▶ [DATA SHOWN]
..............................
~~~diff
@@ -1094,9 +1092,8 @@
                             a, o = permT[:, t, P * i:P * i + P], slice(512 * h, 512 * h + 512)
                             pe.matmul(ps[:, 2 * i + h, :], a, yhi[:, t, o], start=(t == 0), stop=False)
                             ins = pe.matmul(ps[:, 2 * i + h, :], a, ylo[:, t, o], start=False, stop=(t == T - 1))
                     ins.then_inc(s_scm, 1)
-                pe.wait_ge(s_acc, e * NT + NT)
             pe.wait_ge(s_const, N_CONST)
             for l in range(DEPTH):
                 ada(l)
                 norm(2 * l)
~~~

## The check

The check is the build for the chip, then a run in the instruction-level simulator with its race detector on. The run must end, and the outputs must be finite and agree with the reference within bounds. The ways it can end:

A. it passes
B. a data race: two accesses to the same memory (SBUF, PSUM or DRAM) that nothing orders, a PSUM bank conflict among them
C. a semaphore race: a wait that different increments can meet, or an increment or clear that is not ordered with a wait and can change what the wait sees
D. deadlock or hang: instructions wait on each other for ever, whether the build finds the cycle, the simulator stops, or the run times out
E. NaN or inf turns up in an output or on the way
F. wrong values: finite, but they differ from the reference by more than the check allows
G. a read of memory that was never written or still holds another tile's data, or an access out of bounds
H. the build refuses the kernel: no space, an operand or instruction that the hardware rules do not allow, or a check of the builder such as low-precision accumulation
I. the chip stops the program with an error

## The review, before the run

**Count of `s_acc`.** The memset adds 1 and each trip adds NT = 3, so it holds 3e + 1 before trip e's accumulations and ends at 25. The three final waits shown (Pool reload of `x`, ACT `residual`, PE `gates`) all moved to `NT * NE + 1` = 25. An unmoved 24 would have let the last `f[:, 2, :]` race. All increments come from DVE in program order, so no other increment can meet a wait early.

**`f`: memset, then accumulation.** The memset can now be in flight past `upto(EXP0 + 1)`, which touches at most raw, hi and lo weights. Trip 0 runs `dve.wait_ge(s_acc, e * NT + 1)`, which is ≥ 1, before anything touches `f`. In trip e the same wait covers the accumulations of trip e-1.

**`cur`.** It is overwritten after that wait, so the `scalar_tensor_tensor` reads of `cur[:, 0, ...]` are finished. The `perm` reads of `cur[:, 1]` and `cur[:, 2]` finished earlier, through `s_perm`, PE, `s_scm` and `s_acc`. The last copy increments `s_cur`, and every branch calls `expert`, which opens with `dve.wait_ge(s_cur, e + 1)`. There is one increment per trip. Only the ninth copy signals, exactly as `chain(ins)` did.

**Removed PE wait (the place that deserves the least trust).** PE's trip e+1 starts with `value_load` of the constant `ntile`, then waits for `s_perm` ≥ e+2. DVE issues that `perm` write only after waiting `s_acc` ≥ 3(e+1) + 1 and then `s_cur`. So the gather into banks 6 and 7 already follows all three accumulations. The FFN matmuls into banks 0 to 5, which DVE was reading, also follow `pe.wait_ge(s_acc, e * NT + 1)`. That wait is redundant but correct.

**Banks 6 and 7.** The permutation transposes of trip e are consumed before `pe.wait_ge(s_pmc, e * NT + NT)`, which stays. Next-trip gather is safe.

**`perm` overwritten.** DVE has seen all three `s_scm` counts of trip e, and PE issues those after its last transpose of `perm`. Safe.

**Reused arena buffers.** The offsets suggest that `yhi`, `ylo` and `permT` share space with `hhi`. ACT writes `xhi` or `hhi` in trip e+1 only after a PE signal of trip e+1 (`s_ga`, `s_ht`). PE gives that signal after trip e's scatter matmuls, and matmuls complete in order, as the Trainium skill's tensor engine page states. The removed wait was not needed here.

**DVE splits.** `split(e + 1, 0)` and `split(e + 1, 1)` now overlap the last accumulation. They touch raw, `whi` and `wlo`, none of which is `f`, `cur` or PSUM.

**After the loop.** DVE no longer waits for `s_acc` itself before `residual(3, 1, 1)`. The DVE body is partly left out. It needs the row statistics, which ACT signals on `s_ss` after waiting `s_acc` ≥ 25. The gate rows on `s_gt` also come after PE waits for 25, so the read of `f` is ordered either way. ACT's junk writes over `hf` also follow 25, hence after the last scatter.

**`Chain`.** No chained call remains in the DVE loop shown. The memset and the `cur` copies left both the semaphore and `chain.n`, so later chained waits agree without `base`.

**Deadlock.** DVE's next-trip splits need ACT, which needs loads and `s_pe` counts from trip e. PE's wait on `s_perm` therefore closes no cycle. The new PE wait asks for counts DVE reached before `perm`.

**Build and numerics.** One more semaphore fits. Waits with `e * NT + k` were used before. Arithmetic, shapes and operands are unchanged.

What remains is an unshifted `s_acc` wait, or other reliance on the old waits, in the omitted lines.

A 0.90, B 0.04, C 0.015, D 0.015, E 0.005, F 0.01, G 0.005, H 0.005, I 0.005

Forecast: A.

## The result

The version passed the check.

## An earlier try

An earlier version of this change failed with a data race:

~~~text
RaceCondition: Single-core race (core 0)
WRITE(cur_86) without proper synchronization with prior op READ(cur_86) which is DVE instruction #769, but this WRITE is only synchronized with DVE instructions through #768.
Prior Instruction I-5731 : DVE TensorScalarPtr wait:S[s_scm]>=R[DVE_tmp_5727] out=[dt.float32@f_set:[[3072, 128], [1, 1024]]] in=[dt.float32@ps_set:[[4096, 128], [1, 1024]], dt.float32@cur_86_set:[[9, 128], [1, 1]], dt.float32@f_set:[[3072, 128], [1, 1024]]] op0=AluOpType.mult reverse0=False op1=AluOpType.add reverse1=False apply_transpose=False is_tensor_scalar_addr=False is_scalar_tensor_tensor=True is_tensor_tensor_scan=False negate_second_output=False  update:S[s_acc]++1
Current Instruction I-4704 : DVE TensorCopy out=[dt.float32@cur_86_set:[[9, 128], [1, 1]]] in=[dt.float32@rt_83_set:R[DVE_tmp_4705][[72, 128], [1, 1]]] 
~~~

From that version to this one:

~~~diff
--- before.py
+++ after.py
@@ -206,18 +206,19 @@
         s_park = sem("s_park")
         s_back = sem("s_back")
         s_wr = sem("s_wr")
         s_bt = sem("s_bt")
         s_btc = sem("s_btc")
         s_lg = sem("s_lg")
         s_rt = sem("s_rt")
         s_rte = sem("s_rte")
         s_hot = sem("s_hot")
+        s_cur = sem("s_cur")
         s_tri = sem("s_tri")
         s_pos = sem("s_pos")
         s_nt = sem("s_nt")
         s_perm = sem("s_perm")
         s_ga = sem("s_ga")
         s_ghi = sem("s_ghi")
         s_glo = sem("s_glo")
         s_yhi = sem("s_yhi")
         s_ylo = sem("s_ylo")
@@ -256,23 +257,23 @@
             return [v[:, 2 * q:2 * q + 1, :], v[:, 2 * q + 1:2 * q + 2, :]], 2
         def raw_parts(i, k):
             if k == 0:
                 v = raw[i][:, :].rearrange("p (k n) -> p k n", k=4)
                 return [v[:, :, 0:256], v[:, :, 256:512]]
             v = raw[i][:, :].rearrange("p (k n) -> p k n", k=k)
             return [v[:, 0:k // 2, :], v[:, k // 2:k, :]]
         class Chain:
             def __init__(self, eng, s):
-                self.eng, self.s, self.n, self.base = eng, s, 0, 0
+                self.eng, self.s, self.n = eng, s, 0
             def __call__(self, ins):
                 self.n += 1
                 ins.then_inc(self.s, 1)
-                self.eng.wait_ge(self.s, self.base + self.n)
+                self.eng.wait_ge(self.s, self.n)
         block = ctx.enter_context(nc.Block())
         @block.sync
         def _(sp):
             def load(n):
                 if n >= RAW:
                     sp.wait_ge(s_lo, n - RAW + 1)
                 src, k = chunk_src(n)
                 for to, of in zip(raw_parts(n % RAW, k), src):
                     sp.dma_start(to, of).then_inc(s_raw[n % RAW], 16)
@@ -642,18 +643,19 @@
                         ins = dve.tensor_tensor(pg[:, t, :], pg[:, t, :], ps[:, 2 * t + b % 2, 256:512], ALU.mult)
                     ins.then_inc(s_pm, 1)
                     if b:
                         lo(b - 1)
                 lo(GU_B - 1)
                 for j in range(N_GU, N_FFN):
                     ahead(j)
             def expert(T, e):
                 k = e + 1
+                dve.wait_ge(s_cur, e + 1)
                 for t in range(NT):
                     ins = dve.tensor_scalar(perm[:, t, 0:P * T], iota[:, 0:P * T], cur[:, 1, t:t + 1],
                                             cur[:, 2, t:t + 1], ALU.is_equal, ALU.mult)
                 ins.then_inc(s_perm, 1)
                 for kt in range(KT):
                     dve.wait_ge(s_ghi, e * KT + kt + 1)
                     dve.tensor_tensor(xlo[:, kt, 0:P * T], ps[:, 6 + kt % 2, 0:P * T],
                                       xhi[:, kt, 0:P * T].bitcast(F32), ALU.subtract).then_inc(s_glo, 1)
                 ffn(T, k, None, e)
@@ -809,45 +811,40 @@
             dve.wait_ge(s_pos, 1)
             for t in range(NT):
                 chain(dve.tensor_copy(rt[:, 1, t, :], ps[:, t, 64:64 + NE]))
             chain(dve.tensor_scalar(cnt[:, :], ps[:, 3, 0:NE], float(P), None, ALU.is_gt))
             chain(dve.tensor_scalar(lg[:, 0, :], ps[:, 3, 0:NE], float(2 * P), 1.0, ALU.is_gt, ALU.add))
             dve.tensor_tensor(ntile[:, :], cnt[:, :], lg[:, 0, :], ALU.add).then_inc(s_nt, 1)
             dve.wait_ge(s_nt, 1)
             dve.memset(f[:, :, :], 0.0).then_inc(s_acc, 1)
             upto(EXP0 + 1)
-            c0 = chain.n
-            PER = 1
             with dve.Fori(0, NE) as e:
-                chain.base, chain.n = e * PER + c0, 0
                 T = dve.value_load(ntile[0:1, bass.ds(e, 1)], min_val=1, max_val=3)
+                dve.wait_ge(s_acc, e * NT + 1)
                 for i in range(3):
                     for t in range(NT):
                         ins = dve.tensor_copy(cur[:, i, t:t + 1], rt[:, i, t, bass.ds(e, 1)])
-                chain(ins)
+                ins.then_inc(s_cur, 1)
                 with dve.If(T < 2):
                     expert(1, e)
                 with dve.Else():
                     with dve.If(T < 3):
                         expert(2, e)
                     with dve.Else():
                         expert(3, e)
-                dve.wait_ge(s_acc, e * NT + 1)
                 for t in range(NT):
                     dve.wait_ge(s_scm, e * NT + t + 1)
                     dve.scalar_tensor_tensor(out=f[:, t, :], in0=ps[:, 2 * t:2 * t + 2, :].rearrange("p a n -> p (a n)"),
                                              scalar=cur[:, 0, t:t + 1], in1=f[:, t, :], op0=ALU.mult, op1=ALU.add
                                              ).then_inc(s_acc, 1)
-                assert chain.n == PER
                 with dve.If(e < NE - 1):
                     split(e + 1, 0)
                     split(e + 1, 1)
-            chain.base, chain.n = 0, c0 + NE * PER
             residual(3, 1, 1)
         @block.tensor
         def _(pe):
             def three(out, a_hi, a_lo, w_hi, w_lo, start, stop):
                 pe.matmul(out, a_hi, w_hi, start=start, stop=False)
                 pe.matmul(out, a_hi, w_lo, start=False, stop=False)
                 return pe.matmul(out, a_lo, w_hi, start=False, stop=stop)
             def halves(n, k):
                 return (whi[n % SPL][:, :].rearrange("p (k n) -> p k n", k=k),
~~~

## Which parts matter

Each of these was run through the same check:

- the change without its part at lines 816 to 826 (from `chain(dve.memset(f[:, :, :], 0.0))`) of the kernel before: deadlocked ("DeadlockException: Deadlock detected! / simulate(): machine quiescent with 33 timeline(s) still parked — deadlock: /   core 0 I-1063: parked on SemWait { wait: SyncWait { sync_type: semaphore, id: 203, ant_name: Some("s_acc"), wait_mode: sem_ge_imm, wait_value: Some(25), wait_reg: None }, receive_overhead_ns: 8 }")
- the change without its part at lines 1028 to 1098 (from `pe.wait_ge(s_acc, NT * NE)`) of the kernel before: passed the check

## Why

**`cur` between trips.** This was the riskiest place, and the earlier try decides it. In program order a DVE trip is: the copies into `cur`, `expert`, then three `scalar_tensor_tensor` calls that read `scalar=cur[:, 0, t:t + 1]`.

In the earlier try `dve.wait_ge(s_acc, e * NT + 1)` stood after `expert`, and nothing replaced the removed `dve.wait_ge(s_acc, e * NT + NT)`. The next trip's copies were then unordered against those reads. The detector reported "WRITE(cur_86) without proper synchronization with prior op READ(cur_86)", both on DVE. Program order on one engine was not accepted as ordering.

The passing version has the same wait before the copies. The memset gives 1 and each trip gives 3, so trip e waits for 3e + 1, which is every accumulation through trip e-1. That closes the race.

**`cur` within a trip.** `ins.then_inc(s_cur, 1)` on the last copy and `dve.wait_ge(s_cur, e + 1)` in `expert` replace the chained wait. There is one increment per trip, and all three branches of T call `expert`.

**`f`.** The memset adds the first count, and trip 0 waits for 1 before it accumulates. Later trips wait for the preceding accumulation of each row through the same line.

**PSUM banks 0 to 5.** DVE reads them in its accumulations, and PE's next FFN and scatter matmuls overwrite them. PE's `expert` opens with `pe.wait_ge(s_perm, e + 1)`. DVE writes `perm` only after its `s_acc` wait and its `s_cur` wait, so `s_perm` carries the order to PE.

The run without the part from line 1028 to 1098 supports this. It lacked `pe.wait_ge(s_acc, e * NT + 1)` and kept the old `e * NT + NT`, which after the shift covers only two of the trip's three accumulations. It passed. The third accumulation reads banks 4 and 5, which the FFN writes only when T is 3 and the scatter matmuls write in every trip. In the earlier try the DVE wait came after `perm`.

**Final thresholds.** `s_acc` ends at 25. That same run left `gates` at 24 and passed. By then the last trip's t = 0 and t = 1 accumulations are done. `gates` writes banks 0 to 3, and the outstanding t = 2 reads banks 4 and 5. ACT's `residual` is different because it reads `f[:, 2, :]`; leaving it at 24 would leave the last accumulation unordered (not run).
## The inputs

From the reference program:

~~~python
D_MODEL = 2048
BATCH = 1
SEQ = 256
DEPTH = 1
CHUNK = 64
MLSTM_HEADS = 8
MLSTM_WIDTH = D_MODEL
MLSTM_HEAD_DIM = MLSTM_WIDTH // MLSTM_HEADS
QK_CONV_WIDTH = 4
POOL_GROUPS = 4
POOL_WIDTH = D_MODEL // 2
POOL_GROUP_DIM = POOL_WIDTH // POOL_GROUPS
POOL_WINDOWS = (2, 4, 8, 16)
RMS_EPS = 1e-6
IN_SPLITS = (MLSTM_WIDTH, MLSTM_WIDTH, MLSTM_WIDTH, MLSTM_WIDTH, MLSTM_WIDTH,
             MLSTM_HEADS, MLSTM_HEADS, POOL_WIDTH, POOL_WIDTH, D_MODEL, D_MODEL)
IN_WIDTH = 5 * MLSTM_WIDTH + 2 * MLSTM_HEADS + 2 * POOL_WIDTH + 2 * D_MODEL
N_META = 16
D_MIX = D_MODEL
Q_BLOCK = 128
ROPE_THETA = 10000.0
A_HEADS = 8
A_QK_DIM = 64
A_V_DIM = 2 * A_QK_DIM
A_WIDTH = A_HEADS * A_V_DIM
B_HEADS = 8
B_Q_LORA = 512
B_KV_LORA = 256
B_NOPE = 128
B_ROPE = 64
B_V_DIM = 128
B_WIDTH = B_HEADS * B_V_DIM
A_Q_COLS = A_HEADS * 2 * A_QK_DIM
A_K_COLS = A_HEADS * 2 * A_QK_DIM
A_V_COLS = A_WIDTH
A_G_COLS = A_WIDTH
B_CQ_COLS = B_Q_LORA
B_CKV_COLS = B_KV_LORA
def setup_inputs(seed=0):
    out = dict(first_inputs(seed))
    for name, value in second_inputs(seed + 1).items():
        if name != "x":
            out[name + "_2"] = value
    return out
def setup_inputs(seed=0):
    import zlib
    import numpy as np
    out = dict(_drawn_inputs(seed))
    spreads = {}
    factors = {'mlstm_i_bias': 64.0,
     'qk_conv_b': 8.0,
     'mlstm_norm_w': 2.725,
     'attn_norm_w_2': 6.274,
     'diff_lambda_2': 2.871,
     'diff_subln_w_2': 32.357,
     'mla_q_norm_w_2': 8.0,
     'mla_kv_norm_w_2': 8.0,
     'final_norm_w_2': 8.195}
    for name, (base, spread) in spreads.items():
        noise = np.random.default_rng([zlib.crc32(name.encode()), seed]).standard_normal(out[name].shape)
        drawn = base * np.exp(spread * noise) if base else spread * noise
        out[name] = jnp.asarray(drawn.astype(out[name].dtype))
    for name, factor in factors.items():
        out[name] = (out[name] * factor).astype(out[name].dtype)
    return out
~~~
..............................
▶ [EXERCISE REQUIREMENTS]
Take the lines above from the one containing "E. NaN or inf" down to the one containing "## The review, before the run", and transcribe them exactly, both ends included.

▶ [YOUR RESPONSE]
E. NaN or inf turns up in an output or on the way
F. wrong values: finite, but they differ from the reference by more than the check allows
G. a read of memory that was never written or still holds another tile's data, or an access out of bounds
H. the build refuses the kernel: no space, an operand or instruction that the hardware rules do not allow, or a check of the builder such as low-precision accumulation
I. the chip stops the program with an error

## The review, before the run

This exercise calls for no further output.